(SUPPLIED MATERIAL Opens)

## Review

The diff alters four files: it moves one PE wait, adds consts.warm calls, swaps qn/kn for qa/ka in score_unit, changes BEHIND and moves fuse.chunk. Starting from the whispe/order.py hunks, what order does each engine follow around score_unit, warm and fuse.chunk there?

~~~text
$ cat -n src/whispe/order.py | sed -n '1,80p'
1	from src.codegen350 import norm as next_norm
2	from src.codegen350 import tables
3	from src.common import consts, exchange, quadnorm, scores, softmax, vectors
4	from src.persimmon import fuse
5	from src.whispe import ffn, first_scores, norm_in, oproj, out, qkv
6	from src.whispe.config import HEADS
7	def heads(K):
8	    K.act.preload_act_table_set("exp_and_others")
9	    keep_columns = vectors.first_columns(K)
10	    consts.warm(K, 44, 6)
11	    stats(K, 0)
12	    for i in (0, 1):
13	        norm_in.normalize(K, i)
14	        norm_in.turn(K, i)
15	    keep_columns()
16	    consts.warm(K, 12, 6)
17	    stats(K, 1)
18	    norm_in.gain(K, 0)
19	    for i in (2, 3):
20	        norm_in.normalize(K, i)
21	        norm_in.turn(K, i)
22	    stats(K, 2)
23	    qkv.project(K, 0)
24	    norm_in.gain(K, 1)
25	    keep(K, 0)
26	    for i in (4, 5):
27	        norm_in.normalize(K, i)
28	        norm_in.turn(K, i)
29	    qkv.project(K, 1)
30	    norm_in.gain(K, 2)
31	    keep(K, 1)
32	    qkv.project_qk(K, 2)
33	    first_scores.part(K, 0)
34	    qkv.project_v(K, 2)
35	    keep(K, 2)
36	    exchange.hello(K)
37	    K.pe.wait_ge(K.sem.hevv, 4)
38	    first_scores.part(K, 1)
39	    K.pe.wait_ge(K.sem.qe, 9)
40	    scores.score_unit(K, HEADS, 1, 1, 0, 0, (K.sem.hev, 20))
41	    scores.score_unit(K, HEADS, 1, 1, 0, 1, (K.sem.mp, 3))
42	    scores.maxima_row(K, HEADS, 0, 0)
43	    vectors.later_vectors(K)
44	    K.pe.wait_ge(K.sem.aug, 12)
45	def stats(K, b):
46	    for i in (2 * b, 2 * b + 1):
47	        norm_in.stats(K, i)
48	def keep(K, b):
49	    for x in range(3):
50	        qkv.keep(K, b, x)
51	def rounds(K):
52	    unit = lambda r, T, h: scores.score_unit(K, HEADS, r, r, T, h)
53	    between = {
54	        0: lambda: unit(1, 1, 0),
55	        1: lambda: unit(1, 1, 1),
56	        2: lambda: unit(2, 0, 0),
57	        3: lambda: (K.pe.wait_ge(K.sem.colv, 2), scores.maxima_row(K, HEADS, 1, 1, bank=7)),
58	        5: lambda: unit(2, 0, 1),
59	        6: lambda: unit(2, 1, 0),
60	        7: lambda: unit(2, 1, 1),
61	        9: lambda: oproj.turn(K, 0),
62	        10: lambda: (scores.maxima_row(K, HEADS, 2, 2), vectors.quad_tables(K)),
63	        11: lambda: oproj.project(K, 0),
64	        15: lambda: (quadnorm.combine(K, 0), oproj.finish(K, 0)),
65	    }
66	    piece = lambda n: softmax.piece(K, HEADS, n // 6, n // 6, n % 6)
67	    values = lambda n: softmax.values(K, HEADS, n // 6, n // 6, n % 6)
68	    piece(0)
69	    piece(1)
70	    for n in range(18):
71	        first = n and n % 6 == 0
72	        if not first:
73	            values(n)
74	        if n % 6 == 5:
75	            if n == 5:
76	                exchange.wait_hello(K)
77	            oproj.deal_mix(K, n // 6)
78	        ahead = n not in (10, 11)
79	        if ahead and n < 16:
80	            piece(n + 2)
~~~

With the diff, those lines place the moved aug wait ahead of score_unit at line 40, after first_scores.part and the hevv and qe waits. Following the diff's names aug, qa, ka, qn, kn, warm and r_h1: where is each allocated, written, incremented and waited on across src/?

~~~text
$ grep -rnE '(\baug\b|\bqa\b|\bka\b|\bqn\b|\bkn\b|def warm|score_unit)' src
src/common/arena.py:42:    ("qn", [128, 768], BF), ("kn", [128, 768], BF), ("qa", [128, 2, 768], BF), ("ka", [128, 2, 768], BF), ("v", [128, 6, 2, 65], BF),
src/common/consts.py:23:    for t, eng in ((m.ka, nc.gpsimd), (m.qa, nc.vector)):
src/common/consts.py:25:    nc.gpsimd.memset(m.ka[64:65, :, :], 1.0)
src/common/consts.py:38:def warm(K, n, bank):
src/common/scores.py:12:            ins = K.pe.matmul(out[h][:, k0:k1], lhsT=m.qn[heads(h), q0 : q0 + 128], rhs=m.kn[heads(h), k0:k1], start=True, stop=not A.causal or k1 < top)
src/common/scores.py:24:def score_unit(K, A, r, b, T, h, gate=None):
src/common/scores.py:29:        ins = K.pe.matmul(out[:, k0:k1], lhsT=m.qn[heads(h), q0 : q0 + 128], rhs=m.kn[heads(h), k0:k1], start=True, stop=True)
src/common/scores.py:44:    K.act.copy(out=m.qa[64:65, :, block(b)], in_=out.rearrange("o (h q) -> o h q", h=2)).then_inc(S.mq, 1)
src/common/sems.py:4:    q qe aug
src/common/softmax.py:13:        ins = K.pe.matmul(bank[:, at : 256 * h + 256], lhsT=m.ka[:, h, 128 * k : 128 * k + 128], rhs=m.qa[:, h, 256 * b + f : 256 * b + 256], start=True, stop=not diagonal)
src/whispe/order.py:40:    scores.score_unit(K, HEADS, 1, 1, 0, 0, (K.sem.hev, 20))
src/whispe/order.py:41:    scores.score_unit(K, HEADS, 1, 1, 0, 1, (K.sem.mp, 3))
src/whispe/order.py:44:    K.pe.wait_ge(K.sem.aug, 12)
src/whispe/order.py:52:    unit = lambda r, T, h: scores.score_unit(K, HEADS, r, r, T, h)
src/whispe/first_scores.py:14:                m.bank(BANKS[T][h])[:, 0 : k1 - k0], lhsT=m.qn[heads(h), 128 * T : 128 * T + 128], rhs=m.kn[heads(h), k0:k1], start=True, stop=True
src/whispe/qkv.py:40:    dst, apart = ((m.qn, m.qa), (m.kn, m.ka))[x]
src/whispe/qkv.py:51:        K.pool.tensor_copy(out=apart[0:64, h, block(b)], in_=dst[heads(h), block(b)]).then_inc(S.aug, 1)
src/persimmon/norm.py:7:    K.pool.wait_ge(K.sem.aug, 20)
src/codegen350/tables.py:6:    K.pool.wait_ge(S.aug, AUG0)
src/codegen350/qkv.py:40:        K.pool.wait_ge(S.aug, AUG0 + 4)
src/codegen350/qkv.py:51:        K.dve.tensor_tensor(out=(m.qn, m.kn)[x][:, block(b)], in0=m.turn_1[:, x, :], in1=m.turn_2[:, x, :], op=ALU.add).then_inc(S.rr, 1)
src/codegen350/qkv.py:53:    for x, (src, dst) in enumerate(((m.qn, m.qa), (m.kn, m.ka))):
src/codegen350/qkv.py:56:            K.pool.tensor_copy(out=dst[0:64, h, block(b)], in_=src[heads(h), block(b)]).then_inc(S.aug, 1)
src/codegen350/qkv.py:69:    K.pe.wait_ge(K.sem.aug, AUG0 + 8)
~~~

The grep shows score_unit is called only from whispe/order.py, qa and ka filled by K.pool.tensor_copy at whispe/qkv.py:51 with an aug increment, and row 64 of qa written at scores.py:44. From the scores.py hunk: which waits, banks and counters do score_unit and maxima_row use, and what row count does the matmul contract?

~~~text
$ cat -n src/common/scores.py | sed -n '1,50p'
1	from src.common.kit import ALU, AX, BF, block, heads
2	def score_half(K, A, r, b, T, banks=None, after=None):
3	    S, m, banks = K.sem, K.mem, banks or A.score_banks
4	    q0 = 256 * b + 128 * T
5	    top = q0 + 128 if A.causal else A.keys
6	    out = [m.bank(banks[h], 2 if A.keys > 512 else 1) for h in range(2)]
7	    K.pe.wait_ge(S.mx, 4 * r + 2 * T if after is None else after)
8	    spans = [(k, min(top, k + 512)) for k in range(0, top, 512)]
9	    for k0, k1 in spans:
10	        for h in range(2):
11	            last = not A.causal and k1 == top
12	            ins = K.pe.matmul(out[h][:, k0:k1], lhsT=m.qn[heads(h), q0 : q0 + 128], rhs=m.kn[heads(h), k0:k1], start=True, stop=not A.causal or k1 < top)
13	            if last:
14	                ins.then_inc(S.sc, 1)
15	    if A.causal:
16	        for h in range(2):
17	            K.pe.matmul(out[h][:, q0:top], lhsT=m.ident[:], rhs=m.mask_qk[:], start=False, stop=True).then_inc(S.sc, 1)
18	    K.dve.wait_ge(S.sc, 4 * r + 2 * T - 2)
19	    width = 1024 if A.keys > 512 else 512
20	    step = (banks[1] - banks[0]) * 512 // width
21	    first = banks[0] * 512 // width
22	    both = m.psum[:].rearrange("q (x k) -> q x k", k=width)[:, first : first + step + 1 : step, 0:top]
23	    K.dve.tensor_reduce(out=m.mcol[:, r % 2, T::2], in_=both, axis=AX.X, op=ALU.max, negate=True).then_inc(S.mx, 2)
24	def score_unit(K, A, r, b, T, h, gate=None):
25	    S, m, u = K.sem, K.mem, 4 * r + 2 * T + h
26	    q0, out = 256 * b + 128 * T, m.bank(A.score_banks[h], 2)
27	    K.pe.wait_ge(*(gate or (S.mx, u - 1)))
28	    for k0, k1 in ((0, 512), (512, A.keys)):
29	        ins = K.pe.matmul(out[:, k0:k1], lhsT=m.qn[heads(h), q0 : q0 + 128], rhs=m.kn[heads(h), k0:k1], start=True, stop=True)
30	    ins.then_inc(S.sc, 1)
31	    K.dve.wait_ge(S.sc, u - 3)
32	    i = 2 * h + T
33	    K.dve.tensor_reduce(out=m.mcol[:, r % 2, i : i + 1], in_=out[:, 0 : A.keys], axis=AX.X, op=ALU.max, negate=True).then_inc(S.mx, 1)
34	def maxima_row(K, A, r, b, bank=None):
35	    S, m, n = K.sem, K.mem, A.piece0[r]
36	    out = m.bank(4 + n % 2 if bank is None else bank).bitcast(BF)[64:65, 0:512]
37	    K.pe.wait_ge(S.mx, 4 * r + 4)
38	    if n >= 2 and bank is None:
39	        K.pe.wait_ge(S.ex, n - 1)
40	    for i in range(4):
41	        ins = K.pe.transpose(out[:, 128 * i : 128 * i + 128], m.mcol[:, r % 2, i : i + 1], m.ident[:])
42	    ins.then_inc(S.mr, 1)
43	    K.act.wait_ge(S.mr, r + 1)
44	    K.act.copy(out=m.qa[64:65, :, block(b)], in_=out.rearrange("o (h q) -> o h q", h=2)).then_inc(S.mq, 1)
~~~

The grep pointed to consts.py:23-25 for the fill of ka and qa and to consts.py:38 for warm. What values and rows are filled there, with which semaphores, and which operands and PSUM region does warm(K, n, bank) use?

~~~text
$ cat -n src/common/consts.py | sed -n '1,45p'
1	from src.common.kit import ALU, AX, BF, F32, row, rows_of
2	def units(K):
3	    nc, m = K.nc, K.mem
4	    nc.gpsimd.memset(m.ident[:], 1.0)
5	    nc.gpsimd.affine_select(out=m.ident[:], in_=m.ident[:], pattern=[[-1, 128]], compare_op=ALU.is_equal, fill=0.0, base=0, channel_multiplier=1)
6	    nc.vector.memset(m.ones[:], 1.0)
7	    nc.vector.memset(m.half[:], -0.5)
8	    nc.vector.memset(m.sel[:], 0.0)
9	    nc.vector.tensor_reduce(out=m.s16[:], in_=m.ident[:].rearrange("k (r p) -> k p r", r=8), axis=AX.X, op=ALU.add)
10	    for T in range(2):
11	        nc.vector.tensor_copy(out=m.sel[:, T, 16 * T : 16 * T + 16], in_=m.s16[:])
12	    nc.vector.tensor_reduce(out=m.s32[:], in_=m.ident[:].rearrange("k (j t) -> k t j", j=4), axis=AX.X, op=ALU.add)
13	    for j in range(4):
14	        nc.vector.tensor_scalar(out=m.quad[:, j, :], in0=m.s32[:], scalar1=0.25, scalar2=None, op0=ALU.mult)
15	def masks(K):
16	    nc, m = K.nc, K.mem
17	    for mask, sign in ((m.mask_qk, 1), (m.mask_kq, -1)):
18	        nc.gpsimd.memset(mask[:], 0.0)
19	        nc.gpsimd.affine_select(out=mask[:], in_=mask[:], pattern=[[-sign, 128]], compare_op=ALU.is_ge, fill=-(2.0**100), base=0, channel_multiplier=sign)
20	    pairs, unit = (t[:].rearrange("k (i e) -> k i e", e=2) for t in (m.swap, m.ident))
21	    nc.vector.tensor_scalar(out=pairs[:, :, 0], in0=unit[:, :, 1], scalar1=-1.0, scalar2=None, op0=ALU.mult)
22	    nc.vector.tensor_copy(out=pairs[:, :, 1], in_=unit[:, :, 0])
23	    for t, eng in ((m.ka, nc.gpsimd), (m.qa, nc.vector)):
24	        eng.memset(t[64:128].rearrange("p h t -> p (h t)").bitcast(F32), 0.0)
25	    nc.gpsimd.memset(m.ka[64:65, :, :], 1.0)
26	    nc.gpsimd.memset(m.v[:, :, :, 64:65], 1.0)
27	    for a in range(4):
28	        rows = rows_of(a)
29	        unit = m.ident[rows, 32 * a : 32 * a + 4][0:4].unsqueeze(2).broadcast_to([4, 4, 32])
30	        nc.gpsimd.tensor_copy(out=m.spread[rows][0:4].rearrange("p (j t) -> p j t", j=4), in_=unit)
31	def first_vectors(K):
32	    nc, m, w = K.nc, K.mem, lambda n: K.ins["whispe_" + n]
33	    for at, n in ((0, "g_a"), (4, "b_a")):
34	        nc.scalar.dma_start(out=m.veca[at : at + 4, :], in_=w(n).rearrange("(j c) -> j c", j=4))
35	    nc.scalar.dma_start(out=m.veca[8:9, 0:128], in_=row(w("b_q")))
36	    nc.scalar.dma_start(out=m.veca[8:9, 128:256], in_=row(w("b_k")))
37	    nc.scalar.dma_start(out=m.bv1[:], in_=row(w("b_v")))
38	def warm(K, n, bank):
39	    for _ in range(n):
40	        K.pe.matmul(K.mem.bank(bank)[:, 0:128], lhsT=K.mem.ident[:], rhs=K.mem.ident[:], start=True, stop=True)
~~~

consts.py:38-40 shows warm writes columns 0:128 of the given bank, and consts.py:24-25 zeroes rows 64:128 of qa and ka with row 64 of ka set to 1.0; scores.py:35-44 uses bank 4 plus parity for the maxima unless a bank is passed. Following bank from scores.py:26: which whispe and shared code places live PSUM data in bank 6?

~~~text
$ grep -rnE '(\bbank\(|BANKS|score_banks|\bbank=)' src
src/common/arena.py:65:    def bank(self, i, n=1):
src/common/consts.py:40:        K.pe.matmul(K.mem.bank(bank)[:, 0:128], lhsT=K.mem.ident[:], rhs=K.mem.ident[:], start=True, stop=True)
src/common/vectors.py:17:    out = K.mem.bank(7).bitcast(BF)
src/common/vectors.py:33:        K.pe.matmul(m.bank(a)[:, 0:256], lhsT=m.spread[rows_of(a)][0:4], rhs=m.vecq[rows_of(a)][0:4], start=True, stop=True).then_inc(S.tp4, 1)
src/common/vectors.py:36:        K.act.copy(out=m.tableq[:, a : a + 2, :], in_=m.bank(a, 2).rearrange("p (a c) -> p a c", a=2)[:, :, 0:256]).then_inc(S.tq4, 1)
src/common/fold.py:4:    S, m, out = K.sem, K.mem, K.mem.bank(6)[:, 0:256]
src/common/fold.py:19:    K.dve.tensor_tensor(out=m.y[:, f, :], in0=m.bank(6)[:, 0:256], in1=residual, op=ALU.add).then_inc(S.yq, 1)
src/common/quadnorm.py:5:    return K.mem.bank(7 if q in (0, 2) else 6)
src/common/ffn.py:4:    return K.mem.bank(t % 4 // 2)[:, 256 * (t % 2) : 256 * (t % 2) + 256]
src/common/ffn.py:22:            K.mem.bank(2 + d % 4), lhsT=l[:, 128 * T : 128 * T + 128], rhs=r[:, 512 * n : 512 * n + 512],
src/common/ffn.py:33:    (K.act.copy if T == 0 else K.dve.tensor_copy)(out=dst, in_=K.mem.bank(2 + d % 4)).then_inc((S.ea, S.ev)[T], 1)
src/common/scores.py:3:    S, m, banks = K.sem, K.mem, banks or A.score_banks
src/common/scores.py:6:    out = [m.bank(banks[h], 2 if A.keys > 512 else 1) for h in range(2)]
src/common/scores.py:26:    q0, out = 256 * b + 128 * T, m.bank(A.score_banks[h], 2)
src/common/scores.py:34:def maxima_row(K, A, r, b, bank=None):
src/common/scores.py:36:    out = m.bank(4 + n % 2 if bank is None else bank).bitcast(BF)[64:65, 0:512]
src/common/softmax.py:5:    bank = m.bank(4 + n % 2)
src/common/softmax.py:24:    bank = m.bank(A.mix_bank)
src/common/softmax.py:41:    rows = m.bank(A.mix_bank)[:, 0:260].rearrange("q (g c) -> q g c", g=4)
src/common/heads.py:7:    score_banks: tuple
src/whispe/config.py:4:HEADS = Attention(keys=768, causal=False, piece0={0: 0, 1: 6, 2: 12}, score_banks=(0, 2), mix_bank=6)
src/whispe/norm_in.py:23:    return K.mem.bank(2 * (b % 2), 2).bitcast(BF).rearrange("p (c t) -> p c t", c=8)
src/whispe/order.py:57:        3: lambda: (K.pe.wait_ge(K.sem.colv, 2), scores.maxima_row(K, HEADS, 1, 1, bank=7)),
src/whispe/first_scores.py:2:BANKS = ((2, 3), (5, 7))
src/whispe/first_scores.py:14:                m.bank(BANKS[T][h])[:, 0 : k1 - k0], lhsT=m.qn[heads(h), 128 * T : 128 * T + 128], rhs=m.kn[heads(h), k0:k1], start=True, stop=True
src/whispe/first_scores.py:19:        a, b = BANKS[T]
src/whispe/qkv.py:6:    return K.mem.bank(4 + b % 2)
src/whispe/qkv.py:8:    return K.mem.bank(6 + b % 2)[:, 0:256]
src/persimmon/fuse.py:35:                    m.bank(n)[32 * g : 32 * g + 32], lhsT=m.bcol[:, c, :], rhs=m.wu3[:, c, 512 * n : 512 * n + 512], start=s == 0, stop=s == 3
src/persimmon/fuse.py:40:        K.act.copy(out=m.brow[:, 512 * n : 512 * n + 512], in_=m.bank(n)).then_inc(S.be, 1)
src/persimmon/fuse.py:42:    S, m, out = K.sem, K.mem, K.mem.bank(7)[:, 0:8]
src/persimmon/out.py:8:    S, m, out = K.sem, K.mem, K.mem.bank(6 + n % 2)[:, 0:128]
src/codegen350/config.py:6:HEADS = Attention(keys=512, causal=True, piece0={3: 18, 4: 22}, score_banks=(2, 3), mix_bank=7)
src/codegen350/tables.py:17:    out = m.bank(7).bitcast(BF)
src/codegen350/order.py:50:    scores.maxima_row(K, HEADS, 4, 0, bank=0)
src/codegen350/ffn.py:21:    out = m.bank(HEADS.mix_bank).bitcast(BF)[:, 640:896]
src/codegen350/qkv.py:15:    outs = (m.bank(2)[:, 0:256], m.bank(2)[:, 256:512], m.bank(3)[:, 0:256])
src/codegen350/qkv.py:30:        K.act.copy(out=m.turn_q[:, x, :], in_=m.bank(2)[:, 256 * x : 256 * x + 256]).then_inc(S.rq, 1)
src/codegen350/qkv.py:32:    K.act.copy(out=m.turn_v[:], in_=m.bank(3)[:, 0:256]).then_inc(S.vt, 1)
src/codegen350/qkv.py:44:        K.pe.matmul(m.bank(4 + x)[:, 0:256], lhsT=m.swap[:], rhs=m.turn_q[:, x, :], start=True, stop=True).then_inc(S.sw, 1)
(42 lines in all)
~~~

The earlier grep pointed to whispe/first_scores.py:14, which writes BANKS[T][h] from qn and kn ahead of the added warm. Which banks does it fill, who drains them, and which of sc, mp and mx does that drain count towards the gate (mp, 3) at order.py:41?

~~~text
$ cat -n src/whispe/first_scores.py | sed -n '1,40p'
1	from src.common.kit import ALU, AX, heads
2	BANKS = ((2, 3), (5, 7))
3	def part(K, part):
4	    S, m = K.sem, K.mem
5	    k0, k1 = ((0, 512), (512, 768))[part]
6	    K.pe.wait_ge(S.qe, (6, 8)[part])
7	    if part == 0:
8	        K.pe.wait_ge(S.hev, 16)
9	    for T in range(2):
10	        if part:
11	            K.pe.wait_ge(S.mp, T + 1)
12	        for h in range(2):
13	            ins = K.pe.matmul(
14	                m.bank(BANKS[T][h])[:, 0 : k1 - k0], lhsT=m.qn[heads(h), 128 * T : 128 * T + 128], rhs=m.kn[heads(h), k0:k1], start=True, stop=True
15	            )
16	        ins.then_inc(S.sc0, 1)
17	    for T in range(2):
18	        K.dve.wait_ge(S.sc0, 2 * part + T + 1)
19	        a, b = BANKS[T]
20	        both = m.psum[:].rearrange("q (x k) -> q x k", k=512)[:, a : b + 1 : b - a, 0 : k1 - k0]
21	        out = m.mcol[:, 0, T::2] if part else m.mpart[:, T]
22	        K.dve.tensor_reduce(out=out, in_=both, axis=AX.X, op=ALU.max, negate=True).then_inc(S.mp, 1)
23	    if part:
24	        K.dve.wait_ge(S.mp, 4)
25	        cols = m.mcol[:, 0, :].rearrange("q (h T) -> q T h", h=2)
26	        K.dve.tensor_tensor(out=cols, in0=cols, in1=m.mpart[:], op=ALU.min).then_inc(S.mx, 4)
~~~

(SUPPLIED MATERIAL Closes)
(SUPPLIED MATERIAL Opens)

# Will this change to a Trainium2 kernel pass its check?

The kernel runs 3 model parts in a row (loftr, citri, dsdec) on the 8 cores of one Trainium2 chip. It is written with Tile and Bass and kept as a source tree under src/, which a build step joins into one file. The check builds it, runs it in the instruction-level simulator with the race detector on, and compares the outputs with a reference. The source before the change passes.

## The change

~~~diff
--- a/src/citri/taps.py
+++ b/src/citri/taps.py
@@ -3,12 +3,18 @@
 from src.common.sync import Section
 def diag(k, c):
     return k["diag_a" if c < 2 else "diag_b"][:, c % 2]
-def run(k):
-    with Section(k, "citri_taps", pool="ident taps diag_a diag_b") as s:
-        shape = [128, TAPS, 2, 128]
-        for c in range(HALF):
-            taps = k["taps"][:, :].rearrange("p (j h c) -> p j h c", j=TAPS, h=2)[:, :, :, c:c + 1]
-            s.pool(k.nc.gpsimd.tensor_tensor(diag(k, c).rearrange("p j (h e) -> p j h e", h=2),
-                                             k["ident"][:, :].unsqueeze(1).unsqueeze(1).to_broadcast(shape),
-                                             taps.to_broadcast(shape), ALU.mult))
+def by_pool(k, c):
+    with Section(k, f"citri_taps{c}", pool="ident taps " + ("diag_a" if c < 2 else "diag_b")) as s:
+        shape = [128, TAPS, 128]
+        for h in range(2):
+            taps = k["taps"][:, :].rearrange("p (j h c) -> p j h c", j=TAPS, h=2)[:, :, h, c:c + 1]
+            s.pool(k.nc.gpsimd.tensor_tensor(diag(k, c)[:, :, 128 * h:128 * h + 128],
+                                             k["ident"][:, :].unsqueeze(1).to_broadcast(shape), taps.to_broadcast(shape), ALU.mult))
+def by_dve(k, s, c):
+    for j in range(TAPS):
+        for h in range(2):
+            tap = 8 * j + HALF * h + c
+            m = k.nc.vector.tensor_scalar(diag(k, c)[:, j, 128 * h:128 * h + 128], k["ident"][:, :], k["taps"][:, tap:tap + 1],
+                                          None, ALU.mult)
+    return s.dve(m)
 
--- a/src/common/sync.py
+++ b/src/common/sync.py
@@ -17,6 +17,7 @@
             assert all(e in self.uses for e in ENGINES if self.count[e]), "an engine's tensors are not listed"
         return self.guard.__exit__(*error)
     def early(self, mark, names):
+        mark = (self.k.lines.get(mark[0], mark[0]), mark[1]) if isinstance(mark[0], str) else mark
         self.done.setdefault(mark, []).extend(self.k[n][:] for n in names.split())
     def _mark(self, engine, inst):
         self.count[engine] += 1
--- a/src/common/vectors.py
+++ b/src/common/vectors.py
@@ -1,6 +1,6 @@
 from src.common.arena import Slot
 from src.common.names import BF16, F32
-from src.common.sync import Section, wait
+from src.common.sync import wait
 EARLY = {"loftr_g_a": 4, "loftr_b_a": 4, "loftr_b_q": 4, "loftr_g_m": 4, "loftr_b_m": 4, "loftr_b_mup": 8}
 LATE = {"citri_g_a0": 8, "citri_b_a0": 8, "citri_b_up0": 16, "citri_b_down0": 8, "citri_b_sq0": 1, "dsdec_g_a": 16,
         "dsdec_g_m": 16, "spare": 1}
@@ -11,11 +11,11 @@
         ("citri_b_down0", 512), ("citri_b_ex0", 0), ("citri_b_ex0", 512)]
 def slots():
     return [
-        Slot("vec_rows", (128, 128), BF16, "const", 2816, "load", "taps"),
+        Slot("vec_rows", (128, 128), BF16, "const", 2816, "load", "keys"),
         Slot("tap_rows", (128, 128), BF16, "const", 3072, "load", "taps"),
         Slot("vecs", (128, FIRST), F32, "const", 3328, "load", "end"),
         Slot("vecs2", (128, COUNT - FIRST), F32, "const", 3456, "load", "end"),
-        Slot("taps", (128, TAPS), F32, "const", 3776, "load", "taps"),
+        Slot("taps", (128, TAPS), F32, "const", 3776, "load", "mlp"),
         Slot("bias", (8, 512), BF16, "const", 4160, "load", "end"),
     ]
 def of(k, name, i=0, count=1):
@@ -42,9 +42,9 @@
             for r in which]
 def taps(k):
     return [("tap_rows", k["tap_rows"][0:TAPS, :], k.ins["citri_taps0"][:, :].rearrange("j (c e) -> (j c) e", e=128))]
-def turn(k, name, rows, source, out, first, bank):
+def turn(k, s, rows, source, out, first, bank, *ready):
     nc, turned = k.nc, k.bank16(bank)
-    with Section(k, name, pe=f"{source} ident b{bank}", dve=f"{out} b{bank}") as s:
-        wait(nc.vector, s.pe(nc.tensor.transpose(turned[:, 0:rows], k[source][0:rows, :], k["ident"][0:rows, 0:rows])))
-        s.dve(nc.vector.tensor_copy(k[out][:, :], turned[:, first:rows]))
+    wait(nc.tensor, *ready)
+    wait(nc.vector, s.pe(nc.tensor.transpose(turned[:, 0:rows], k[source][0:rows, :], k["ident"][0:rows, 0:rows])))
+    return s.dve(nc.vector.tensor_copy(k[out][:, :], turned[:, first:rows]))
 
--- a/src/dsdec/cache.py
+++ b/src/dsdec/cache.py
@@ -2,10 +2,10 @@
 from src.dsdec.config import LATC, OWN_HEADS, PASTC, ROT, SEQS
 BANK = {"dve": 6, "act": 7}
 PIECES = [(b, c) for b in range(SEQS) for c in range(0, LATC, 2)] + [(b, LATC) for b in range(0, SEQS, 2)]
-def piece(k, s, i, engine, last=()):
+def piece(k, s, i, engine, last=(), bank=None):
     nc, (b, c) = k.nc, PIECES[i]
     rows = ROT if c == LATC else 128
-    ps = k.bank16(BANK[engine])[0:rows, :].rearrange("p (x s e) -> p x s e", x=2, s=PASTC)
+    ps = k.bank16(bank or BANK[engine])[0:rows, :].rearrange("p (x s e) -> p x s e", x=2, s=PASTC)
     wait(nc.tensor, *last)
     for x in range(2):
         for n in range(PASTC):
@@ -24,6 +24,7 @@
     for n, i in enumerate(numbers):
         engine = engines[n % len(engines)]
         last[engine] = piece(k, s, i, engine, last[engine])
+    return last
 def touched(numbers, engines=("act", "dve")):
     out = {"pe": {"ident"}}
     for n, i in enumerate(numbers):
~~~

(SUPPLIED MATERIAL Closes)

Wherever a line in the records contains the word "step", copy that line.

20	    step = (banks[1] - banks[0]) * 512 // width
22	    both = m.psum[:].rearrange("q (x k) -> q x k", k=width)[:, first : first + step + 1 : step, 0:top]
The kernel runs 3 model parts in a row (loftr, citri, dsdec) on the 8 cores of one Trainium2 chip. It is written with Tile and Bass and kept as a source tree under src/, which a build step joins into one file. The check builds it, runs it in the instruction-level simulator with the race detector on, and compares the outputs with a reference. The source before the change passes.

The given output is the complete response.